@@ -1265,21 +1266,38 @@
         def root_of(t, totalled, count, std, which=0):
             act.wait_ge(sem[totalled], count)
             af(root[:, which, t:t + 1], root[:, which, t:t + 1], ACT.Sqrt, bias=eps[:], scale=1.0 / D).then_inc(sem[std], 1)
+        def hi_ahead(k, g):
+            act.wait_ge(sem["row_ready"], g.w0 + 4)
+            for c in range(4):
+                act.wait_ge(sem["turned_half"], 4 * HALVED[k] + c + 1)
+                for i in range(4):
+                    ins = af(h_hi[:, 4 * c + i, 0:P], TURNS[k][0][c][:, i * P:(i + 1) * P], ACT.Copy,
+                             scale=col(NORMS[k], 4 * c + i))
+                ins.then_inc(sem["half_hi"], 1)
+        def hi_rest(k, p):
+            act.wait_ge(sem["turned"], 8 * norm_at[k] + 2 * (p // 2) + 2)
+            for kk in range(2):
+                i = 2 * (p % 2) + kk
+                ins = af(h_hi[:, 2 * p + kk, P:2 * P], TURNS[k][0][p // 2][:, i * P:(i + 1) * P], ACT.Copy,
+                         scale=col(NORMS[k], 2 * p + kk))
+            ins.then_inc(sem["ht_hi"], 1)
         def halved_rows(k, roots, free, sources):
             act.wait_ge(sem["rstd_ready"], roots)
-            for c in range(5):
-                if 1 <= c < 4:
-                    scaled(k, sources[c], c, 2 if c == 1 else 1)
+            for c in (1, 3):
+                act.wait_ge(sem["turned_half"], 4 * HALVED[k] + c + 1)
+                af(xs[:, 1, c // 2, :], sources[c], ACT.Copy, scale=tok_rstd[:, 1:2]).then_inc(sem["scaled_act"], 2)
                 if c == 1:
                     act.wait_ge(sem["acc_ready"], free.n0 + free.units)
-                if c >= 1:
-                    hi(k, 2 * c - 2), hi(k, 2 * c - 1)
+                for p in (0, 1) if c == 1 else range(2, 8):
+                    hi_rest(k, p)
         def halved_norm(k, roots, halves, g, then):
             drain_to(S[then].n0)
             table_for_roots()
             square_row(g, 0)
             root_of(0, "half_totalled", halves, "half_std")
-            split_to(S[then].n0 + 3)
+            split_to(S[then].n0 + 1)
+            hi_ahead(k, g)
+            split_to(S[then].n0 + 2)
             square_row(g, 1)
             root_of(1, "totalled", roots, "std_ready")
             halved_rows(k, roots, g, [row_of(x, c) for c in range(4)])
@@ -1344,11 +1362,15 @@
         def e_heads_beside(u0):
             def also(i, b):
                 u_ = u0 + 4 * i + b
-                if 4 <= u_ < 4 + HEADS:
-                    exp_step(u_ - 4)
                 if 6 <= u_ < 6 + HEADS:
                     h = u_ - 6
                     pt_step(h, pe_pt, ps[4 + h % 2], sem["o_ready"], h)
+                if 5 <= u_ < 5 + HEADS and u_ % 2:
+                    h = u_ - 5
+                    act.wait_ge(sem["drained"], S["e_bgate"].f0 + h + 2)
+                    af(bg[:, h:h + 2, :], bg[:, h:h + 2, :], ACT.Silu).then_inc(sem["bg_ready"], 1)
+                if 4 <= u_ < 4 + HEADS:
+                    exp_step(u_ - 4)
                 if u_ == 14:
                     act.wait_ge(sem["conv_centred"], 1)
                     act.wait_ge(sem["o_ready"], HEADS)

+++++

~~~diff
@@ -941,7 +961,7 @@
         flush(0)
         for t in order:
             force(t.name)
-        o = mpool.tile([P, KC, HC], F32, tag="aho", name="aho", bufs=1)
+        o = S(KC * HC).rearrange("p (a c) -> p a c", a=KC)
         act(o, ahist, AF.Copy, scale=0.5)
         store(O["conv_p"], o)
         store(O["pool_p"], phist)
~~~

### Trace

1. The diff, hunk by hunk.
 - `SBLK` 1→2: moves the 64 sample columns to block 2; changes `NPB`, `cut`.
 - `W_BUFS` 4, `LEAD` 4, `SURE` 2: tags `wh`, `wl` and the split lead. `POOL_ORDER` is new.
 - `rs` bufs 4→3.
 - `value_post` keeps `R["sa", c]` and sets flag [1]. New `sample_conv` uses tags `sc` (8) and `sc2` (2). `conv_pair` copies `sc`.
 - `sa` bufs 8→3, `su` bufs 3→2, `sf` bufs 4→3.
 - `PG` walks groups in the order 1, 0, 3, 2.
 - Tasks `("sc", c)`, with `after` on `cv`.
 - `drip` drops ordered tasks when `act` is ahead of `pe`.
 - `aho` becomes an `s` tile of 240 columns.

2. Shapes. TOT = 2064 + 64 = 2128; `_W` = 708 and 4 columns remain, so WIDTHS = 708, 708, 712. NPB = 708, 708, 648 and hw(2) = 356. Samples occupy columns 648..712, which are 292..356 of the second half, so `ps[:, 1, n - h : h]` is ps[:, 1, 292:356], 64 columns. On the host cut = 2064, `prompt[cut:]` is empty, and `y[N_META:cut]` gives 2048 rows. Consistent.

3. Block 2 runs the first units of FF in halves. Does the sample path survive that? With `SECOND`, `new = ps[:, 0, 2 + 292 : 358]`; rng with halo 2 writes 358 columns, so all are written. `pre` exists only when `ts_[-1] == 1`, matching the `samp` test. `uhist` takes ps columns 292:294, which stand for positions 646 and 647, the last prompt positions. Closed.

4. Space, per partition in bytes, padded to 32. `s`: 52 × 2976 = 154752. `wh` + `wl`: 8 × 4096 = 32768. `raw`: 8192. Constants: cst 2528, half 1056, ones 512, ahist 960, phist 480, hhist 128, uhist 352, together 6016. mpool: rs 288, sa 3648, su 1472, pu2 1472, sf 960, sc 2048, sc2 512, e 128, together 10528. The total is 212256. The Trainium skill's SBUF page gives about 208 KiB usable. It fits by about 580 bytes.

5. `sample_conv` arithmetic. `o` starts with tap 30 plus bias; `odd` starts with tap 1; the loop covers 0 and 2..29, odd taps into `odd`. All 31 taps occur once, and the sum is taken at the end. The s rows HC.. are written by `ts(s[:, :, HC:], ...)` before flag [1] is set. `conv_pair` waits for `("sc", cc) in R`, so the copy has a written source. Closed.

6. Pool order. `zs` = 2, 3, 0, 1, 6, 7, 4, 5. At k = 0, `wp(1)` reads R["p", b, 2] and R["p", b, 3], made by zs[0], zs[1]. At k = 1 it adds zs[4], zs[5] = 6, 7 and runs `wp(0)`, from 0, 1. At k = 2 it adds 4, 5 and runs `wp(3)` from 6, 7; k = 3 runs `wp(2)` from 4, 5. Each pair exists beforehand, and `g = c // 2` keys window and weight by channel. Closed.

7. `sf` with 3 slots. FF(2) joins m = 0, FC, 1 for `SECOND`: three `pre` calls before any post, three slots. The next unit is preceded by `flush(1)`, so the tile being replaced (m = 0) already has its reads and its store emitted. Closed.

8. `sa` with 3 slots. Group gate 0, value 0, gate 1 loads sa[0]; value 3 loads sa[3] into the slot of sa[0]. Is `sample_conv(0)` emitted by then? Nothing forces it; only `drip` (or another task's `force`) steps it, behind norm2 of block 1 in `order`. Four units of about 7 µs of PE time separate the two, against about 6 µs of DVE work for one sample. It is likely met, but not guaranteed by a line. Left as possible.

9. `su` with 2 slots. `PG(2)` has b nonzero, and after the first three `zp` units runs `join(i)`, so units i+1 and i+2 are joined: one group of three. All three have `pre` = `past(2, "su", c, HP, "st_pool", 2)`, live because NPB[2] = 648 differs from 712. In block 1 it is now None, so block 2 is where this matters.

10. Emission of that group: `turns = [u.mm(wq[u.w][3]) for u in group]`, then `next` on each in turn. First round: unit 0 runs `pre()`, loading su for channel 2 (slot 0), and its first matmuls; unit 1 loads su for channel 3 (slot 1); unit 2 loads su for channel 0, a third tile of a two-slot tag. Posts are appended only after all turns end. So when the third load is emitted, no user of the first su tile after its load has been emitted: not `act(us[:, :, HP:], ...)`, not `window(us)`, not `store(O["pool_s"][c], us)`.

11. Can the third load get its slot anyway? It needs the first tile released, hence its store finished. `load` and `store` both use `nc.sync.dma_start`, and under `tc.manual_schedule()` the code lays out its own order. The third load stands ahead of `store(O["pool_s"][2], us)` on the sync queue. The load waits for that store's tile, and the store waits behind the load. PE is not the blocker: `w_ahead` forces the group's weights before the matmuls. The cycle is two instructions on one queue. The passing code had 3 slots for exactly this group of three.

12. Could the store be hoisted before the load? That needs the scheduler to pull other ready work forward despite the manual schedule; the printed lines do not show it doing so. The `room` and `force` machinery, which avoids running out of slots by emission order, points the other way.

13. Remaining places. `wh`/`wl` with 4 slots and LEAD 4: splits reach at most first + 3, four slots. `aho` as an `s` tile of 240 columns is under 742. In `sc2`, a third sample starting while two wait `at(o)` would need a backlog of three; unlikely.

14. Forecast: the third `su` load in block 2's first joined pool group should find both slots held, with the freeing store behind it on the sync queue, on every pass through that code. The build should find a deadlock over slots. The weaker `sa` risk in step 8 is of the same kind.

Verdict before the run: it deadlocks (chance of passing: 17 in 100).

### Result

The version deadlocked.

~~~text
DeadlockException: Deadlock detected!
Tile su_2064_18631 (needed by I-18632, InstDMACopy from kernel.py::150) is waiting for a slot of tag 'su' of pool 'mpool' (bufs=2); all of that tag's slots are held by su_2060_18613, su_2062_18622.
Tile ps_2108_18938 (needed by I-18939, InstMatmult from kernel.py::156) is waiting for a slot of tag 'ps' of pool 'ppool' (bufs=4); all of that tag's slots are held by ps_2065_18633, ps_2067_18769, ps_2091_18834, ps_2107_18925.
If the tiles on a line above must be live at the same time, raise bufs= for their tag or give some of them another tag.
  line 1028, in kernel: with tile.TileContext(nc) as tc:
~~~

+++++

● REQUIRED ACTION: For the string "matmuls", tally the lines above that contain it and give only the figure.

● REPLY: 2